Write out exactly the lines below that run from the one containing "The changed kernel took" through the one containing "- The direction: Whole", both included, with no other lines.
[PROVIDED ENTRIES Boundary: Start]
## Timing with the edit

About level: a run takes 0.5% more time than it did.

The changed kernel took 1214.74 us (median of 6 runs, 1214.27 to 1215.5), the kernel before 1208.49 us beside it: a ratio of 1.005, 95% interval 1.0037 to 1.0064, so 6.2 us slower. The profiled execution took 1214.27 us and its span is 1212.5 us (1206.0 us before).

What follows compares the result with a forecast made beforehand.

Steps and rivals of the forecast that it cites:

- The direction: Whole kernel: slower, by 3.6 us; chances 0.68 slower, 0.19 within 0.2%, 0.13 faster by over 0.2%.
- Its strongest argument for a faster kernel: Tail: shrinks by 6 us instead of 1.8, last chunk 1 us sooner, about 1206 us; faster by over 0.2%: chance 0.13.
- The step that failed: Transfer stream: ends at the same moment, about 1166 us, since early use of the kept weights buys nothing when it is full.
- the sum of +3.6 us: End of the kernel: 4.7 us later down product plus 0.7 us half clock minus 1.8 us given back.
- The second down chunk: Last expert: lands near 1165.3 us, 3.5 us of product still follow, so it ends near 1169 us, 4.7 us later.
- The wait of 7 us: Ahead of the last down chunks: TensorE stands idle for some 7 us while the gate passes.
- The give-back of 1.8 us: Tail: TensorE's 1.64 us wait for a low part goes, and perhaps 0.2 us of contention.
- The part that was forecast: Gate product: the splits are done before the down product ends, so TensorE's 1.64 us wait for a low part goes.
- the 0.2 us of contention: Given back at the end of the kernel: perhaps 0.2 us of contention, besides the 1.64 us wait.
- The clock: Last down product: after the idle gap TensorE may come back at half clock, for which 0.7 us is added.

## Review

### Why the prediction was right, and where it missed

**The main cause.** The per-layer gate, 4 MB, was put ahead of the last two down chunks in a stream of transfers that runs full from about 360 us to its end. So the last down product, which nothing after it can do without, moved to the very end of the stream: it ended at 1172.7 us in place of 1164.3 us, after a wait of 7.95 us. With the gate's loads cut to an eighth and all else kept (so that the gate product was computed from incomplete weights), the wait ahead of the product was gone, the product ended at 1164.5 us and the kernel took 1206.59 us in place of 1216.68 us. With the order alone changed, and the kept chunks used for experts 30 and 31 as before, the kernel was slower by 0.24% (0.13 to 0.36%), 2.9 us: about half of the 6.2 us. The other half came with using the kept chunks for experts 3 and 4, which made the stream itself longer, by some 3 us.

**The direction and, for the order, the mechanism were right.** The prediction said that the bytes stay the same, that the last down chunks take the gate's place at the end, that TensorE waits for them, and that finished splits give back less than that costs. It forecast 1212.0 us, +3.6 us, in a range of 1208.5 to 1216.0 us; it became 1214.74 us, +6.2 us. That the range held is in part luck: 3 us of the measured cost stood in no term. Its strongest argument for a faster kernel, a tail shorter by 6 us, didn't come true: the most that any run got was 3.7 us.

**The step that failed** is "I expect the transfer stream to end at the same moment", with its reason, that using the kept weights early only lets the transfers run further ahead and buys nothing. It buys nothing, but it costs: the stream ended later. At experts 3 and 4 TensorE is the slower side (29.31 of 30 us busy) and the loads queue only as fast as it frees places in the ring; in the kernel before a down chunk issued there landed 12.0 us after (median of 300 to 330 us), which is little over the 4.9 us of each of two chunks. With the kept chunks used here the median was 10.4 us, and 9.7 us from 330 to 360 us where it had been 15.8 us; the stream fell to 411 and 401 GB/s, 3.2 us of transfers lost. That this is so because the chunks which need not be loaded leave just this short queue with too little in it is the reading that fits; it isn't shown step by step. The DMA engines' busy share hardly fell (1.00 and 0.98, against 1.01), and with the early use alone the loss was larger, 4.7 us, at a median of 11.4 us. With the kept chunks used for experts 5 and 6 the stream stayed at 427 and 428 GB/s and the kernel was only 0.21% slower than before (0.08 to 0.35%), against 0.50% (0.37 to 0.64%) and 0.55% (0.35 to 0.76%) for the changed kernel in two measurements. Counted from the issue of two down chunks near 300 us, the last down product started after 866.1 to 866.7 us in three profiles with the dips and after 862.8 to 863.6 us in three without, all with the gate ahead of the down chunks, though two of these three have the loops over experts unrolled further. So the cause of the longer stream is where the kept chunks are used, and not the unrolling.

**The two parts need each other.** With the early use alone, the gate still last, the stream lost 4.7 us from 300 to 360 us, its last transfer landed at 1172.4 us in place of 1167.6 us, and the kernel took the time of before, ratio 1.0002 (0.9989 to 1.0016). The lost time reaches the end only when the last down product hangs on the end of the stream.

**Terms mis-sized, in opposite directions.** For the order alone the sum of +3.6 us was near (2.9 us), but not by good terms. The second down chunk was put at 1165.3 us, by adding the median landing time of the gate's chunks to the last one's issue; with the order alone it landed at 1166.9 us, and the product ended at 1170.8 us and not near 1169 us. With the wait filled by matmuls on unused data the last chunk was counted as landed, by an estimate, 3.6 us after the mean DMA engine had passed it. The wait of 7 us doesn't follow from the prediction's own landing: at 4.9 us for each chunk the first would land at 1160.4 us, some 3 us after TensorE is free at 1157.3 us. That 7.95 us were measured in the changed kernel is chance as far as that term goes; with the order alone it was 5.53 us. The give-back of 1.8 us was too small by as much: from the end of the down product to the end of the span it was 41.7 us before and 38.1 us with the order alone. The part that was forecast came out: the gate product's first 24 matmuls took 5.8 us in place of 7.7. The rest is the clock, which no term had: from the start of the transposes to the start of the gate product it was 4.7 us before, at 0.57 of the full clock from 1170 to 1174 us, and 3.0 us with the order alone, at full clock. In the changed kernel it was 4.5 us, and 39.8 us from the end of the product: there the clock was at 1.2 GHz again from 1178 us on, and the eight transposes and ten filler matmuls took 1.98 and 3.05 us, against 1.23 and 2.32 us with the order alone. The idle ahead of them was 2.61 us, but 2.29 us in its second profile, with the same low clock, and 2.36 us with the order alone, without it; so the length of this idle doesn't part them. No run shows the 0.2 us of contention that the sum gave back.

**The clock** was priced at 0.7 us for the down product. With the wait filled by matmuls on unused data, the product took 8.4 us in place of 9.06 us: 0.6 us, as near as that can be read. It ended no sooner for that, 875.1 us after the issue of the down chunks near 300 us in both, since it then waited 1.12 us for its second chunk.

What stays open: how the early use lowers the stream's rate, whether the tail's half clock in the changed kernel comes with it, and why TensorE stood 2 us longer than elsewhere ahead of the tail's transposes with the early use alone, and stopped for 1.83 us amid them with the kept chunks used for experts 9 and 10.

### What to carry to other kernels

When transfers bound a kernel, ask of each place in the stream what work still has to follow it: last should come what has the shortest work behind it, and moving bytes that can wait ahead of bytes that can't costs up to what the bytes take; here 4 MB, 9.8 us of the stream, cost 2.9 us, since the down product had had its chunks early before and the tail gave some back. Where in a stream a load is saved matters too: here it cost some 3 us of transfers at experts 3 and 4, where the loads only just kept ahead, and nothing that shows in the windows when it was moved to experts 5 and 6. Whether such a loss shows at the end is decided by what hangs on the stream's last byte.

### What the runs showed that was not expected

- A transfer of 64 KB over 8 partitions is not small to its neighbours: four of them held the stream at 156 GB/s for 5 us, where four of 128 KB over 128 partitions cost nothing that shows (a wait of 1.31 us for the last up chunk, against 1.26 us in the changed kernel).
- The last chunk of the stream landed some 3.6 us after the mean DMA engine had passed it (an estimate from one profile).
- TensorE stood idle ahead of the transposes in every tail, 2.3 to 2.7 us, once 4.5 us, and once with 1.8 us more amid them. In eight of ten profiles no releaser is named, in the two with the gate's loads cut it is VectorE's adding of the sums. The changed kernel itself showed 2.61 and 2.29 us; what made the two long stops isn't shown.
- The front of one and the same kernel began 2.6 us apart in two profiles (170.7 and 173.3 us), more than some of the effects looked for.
[PROVIDED ENTRIES Boundary: End]
- _EXPECTED ANSWER_
The changed kernel took 1214.74 us (median of 6 runs, 1214.27 to 1215.5), the kernel before 1208.49 us beside it: a ratio of 1.005, 95% interval 1.0037 to 1.0064, so 6.2 us slower. The profiled execution took 1214.27 us and its span is 1212.5 us (1206.0 us before).

What follows compares the result with a forecast made beforehand.

Steps and rivals of the forecast that it cites:

- The direction: Whole kernel: slower, by 3.6 us; chances 0.68 slower, 0.19 within 0.2%, 0.13 faster by over 0.2%.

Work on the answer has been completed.